INFORMATION SUPPLIED
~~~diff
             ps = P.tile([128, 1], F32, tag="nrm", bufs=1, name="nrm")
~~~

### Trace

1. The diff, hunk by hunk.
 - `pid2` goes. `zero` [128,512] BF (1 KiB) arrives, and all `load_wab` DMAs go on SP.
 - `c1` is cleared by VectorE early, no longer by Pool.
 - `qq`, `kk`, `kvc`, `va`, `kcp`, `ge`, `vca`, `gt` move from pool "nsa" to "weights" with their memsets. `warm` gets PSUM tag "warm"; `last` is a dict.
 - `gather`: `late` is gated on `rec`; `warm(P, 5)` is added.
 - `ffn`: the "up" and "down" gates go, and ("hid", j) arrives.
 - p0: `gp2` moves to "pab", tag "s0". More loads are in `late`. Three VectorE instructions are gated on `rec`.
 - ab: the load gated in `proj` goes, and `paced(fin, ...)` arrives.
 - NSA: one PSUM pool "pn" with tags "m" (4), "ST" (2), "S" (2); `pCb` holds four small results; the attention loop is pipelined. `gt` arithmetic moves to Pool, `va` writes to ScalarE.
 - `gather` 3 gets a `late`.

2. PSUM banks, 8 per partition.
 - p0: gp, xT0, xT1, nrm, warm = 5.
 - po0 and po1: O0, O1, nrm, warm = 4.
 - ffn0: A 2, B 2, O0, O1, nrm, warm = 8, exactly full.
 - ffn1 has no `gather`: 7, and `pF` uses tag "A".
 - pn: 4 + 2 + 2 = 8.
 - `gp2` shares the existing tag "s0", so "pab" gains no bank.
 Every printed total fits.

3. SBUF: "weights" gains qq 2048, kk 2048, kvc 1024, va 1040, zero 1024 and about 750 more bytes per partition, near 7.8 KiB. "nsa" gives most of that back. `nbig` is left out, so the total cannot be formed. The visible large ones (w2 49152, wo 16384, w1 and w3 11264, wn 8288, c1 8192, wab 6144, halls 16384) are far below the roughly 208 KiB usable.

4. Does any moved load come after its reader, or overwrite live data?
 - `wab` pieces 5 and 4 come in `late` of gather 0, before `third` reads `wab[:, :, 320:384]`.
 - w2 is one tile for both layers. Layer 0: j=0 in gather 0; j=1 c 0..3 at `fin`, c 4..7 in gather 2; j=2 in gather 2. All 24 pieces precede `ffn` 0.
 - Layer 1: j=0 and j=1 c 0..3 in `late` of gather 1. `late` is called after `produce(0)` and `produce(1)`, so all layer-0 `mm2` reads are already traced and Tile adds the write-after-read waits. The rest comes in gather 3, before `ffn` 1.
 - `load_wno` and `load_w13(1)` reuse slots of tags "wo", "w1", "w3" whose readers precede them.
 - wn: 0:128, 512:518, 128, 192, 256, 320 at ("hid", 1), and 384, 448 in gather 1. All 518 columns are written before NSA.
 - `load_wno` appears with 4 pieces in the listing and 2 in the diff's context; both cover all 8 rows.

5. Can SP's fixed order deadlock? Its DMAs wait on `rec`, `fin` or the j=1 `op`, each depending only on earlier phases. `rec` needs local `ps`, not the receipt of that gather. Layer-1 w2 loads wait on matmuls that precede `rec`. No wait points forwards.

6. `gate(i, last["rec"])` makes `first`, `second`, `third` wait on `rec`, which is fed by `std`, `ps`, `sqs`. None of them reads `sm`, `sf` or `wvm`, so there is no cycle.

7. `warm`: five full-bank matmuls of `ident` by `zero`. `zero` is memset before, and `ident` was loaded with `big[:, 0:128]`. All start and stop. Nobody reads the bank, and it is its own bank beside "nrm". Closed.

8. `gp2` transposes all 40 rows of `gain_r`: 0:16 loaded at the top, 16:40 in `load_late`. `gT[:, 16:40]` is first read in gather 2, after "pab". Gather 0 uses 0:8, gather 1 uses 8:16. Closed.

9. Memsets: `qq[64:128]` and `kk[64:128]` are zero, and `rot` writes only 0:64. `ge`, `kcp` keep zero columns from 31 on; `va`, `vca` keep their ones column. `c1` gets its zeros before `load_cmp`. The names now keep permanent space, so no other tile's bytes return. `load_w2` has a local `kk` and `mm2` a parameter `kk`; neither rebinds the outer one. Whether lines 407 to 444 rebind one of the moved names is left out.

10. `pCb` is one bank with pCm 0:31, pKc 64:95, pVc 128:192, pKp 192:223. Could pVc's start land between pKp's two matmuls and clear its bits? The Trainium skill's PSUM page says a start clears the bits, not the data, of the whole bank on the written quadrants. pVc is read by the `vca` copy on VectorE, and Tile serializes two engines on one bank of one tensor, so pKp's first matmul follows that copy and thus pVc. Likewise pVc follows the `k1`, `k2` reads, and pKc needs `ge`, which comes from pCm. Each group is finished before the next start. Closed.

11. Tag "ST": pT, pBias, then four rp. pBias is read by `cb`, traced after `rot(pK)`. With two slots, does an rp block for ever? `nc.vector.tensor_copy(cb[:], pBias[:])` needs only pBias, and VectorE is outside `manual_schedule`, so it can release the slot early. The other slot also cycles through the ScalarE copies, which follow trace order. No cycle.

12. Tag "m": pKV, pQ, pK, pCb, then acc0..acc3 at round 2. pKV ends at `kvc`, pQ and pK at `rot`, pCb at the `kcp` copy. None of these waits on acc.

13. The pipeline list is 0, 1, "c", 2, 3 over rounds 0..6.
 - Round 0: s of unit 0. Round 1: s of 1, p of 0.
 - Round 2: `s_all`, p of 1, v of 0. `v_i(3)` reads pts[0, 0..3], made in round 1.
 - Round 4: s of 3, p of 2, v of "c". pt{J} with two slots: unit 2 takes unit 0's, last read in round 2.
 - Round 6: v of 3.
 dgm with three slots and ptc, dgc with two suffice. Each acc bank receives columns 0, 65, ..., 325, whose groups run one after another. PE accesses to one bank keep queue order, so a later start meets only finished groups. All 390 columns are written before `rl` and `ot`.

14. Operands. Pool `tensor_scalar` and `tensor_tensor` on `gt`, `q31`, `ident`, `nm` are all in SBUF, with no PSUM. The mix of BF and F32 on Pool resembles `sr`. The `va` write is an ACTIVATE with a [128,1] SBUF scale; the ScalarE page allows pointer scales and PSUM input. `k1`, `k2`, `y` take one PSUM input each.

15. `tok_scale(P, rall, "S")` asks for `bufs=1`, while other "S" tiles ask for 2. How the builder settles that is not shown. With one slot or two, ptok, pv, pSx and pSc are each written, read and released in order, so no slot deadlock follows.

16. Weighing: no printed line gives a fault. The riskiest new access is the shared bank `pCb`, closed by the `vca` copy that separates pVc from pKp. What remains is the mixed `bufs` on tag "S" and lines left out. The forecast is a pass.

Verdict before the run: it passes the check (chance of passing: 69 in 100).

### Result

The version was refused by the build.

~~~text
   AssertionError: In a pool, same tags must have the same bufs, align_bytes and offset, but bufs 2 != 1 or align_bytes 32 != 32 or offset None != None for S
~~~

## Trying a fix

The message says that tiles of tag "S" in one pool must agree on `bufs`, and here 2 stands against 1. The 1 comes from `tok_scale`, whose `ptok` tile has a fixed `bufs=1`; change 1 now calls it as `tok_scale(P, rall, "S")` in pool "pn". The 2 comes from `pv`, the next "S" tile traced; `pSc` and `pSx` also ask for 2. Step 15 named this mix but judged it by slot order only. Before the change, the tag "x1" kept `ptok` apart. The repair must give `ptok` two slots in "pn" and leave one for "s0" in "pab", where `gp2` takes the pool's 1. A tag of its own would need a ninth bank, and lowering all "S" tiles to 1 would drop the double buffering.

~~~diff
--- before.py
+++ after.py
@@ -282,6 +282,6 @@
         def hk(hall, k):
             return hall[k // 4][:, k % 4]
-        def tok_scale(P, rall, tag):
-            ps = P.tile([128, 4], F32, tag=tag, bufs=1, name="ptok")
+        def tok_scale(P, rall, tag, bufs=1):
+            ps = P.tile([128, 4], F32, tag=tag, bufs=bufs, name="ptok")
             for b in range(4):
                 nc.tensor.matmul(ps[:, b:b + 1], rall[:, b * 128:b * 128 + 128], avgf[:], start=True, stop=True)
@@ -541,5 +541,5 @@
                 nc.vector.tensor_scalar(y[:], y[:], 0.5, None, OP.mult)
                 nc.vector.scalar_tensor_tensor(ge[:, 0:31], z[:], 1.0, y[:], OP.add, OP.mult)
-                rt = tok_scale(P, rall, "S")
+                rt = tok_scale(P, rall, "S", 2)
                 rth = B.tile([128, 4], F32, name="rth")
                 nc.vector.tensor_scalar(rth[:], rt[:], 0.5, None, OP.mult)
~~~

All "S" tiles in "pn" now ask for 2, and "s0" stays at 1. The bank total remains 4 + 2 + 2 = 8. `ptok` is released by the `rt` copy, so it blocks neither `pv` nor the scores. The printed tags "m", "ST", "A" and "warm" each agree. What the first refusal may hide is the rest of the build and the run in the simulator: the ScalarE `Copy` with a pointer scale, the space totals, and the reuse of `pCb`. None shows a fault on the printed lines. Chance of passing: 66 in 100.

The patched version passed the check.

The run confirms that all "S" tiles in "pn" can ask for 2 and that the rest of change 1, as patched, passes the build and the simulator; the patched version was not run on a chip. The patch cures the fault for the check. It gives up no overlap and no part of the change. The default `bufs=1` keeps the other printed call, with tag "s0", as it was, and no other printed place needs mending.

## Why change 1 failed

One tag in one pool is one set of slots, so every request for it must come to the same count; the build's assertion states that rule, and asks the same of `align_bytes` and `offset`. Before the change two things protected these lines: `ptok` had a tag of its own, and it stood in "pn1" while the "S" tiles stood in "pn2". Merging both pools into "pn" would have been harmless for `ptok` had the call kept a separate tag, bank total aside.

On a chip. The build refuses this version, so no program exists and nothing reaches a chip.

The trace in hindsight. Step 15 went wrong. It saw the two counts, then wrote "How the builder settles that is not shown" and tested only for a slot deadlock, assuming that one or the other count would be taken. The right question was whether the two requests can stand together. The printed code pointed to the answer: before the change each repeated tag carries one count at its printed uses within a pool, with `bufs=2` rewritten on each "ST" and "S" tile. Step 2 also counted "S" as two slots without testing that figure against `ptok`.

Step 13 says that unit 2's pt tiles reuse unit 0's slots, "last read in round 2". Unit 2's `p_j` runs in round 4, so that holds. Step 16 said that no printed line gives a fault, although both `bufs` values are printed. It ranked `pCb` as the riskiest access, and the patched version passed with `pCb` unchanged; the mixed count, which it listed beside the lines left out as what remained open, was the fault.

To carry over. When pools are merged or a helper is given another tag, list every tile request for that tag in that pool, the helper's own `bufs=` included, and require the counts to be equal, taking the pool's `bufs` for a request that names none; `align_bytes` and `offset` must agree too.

WORK ORDER
Beginning at the top of the records above, transcribe each line exactly up to and including the line that holds "More loads are".

RESULT
~~~diff
             ps = P.tile([128, 1], F32, tag="nrm", bufs=1, name="nrm")
~~~

### Trace

1. The diff, hunk by hunk.
 - `pid2` goes. `zero` [128,512] BF (1 KiB) arrives, and all `load_wab` DMAs go on SP.
 - `c1` is cleared by VectorE early, no longer by Pool.
 - `qq`, `kk`, `kvc`, `va`, `kcp`, `ge`, `vca`, `gt` move from pool "nsa" to "weights" with their memsets. `warm` gets PSUM tag "warm"; `last` is a dict.
 - `gather`: `late` is gated on `rec`; `warm(P, 5)` is added.
 - `ffn`: the "up" and "down" gates go, and ("hid", j) arrives.
 - p0: `gp2` moves to "pab", tag "s0". More loads are in `late`. Three VectorE instructions are gated on `rec`.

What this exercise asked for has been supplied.